━━━━━ Dataset records ━━━━━

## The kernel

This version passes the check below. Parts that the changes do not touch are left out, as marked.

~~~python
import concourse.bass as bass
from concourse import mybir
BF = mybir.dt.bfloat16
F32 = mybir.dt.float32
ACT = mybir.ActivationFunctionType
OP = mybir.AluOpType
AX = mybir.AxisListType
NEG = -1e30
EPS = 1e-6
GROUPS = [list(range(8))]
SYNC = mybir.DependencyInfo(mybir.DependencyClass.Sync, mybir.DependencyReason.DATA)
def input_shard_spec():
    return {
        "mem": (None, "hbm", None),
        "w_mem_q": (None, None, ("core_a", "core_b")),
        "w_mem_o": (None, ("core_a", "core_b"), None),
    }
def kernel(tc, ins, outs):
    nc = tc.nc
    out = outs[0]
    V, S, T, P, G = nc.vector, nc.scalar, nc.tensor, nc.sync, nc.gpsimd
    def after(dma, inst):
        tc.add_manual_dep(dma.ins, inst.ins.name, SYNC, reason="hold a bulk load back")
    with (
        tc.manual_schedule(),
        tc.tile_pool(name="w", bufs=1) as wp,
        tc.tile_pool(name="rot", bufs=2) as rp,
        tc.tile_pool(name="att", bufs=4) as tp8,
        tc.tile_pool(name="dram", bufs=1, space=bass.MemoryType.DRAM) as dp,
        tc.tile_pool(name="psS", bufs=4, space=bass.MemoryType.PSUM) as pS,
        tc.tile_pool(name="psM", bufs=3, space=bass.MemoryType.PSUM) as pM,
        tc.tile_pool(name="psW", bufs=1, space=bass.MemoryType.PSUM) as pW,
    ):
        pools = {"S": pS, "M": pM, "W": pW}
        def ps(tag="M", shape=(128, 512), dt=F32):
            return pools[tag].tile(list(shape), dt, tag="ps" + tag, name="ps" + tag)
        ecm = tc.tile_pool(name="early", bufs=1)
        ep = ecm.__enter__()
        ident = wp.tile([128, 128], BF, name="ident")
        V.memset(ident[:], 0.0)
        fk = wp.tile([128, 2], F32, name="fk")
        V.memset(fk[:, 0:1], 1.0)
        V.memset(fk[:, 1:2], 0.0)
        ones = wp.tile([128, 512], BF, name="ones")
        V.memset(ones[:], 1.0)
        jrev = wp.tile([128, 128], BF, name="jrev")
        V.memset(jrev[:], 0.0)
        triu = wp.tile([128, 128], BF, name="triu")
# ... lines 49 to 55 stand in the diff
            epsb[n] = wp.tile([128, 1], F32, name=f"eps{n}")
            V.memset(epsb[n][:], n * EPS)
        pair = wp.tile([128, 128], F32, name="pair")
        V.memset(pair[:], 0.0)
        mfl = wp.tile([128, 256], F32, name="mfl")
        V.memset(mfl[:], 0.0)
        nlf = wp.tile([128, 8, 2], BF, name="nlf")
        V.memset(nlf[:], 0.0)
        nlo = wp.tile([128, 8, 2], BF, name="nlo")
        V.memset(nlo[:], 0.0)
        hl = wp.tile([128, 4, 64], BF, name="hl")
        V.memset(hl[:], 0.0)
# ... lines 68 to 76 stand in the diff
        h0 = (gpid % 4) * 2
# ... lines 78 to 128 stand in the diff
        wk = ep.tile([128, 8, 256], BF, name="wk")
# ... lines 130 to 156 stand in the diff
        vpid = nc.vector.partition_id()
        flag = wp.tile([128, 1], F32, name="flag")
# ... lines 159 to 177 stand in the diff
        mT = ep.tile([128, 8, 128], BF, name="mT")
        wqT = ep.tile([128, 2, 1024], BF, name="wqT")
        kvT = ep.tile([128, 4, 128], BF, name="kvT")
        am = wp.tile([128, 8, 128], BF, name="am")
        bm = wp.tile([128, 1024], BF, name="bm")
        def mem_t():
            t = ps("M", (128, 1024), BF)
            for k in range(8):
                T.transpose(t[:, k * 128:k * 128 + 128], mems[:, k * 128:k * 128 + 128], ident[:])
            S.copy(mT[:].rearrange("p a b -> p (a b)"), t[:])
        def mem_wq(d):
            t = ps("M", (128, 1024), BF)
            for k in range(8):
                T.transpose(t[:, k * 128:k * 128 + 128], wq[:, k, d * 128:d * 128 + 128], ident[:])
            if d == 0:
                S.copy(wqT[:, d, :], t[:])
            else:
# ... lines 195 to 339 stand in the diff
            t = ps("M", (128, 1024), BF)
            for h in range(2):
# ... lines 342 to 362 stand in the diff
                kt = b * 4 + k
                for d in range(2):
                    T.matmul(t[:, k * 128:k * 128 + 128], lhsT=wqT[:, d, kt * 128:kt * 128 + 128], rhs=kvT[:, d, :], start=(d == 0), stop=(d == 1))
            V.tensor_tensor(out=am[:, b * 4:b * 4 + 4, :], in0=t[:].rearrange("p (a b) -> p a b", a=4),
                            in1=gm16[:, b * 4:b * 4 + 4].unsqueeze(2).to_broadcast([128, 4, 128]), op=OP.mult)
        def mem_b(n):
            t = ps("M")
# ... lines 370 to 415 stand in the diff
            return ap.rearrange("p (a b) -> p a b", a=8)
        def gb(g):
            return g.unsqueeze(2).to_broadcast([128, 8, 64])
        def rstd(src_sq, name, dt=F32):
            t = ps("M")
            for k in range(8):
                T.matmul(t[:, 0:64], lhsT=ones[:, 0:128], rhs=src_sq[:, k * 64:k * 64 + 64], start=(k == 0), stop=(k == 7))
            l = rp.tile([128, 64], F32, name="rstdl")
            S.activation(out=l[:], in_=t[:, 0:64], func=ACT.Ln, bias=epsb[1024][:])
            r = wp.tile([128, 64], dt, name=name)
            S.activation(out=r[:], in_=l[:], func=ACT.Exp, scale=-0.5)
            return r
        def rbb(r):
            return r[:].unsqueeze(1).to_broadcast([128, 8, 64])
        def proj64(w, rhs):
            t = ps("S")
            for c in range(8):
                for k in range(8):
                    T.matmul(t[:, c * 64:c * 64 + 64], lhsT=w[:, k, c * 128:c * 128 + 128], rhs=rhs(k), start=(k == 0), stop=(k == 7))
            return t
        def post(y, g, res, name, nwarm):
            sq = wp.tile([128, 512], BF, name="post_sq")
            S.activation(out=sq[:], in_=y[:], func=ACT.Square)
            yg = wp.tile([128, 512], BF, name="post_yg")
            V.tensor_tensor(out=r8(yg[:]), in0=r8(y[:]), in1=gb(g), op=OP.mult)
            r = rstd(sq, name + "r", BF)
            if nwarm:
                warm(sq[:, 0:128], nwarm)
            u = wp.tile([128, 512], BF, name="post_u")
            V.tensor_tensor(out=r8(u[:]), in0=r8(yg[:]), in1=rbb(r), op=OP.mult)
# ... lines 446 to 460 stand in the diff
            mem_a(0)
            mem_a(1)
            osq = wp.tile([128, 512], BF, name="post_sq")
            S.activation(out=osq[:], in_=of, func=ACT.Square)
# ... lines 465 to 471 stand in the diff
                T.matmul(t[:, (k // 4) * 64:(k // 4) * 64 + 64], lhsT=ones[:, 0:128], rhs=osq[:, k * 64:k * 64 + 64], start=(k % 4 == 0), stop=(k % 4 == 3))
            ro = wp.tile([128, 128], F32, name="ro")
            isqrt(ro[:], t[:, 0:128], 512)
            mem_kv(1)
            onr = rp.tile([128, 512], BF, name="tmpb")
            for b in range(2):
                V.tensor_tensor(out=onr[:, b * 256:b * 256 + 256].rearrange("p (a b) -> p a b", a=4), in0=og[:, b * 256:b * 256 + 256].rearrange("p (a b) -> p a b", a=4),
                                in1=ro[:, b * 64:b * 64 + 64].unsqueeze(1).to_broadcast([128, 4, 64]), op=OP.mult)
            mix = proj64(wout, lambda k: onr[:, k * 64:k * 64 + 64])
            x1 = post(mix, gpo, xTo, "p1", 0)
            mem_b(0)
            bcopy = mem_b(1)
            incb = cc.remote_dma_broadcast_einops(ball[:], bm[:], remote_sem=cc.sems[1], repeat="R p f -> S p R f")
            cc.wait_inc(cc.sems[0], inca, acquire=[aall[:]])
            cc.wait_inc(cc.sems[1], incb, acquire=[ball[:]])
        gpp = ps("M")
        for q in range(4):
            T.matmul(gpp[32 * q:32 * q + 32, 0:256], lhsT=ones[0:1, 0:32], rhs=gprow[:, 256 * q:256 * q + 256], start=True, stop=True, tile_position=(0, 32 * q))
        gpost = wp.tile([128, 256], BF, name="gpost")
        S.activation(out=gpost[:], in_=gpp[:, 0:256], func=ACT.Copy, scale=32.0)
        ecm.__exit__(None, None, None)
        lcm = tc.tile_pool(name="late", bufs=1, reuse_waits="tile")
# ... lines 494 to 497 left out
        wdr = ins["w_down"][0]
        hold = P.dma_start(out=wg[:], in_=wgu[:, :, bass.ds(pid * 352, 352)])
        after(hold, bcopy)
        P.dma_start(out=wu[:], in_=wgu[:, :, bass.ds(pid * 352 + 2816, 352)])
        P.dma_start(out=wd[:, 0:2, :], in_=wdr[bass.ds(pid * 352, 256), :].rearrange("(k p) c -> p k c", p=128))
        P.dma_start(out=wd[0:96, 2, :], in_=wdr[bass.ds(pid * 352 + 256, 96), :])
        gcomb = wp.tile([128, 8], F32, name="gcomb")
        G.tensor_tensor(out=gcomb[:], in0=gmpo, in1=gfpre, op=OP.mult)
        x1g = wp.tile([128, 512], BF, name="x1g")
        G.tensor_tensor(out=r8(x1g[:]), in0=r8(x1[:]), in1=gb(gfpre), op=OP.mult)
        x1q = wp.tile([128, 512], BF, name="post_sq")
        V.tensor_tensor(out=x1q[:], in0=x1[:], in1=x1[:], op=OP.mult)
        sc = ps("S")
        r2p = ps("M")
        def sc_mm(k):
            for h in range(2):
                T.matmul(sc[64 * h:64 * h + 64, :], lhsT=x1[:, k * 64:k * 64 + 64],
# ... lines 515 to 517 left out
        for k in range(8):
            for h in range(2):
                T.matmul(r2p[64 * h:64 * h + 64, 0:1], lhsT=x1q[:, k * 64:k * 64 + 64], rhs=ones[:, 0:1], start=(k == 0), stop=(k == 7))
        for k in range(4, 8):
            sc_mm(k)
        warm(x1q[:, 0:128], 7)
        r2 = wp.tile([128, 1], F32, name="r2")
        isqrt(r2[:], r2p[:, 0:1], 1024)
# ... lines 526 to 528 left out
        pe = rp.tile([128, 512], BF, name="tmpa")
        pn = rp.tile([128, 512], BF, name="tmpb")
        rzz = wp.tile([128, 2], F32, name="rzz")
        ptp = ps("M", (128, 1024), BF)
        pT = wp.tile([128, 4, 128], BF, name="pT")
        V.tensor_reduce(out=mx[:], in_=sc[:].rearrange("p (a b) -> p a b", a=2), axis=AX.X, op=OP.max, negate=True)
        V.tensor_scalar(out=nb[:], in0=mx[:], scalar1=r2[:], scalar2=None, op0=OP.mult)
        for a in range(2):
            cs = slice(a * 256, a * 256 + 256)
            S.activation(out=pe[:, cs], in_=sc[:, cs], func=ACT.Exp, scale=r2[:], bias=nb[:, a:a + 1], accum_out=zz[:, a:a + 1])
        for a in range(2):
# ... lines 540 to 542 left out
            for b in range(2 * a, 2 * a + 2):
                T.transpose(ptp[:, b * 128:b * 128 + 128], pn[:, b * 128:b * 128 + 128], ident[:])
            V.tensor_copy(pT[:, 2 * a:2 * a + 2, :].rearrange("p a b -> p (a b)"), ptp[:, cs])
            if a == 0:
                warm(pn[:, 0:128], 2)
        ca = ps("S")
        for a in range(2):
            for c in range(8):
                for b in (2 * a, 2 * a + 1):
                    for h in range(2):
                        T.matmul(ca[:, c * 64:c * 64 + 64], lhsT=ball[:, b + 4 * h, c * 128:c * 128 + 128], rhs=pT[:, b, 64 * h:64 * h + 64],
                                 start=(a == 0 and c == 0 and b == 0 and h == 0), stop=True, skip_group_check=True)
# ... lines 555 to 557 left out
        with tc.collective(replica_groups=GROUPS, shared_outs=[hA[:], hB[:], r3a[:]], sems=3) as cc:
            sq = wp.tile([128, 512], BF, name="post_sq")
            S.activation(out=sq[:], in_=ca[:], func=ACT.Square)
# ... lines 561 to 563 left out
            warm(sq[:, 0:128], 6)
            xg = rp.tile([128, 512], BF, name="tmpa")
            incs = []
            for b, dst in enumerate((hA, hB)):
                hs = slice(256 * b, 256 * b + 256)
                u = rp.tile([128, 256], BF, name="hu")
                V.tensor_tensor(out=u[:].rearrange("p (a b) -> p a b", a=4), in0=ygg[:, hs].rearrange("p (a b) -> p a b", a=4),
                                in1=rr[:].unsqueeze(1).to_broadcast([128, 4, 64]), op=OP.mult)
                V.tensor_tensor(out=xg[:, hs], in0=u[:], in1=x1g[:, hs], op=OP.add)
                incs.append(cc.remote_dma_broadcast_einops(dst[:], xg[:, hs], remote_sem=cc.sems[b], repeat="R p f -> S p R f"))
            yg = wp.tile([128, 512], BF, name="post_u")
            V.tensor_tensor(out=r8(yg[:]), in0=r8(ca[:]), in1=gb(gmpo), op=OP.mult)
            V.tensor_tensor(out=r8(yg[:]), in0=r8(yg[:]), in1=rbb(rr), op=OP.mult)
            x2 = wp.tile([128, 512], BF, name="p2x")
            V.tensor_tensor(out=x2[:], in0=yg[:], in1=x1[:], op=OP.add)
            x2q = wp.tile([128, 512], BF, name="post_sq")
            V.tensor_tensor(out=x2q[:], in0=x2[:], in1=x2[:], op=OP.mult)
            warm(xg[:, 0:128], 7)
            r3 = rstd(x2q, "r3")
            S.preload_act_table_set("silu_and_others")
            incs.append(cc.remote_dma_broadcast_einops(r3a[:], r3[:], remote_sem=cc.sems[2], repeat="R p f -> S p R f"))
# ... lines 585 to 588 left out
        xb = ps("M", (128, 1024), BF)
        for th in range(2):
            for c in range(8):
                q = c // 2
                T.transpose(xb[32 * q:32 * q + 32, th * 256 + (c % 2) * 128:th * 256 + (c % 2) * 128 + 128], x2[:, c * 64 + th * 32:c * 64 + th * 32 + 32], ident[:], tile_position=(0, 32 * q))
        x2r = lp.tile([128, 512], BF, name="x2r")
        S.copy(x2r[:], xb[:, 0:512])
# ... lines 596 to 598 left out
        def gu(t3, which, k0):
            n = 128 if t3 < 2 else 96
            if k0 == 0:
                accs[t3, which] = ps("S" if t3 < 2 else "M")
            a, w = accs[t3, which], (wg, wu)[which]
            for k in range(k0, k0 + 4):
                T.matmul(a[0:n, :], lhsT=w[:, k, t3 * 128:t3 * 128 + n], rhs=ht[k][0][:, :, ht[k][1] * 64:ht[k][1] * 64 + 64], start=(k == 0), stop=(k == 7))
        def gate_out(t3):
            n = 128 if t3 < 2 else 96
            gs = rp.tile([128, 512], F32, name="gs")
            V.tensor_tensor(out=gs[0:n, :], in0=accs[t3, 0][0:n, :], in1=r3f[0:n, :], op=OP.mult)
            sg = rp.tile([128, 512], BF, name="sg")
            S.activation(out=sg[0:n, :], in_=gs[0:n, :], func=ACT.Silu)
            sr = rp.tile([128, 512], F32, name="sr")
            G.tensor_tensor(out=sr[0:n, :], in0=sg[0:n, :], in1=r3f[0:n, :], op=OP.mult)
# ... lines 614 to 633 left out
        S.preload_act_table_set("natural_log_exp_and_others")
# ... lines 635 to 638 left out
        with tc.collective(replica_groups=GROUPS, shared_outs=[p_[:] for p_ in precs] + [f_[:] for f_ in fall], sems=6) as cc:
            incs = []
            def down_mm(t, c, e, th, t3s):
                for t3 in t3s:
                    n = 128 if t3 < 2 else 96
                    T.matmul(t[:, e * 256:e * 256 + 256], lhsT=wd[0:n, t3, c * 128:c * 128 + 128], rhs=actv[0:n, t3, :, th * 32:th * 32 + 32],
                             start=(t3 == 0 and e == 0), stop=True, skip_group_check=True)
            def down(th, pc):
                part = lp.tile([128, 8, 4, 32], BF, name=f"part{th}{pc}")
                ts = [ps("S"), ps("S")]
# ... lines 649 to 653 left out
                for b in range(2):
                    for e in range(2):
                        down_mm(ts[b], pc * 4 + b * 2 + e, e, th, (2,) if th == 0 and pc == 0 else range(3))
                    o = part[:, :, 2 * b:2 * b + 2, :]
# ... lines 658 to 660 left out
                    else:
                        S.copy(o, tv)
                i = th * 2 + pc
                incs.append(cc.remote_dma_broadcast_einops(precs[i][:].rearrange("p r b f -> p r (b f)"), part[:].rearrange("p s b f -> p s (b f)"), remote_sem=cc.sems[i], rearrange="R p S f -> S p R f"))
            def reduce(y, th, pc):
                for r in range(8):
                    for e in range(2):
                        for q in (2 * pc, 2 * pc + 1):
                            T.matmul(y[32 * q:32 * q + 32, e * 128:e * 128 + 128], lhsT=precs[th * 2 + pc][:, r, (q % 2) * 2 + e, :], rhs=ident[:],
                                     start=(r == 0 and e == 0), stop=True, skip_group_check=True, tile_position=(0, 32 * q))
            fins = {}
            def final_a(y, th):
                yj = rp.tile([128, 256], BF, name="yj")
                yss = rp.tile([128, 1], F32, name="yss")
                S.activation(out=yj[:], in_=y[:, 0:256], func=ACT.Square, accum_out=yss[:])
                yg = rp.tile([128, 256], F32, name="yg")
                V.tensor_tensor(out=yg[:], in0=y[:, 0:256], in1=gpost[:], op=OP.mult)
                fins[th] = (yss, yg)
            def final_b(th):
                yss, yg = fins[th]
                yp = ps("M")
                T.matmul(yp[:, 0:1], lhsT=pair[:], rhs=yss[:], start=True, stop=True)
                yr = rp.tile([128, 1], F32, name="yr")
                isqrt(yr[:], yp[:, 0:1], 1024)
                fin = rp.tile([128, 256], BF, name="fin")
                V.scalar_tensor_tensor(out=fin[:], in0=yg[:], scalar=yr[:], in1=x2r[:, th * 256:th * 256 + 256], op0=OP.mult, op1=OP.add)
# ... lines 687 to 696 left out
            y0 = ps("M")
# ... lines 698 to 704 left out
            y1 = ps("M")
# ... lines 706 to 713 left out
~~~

━━━━━

Exercise
Within the listing above, the range opens at the line with "S.copy(o, tv)" and closes at the line with "yss, yg = fins[th]". Reproduce exactly the lines of that range, including both ends.

Answer box
                        S.copy(o, tv)
                i = th * 2 + pc
                incs.append(cc.remote_dma_broadcast_einops(precs[i][:].rearrange("p r b f -> p r (b f)"), part[:].rearrange("p s b f -> p s (b f)"), remote_sem=cc.sems[i], rearrange="R p S f -> S p R f"))
            def reduce(y, th, pc):
                for r in range(8):
                    for e in range(2):
                        for q in (2 * pc, 2 * pc + 1):
                            T.matmul(y[32 * q:32 * q + 32, e * 128:e * 128 + 128], lhsT=precs[th * 2 + pc][:, r, (q % 2) * 2 + e, :], rhs=ident[:],
                                     start=(r == 0 and e == 0), stop=True, skip_group_check=True, tile_position=(0, 32 * q))
            fins = {}
            def final_a(y, th):
                yj = rp.tile([128, 256], BF, name="yj")
                yss = rp.tile([128, 1], F32, name="yss")
                S.activation(out=yj[:], in_=y[:, 0:256], func=ACT.Square, accum_out=yss[:])
                yg = rp.tile([128, 256], F32, name="yg")
                V.tensor_tensor(out=yg[:], in0=y[:, 0:256], in1=gpost[:], op=OP.mult)
                fins[th] = (yss, yg)
            def final_b(th):
                yss, yg = fins[th]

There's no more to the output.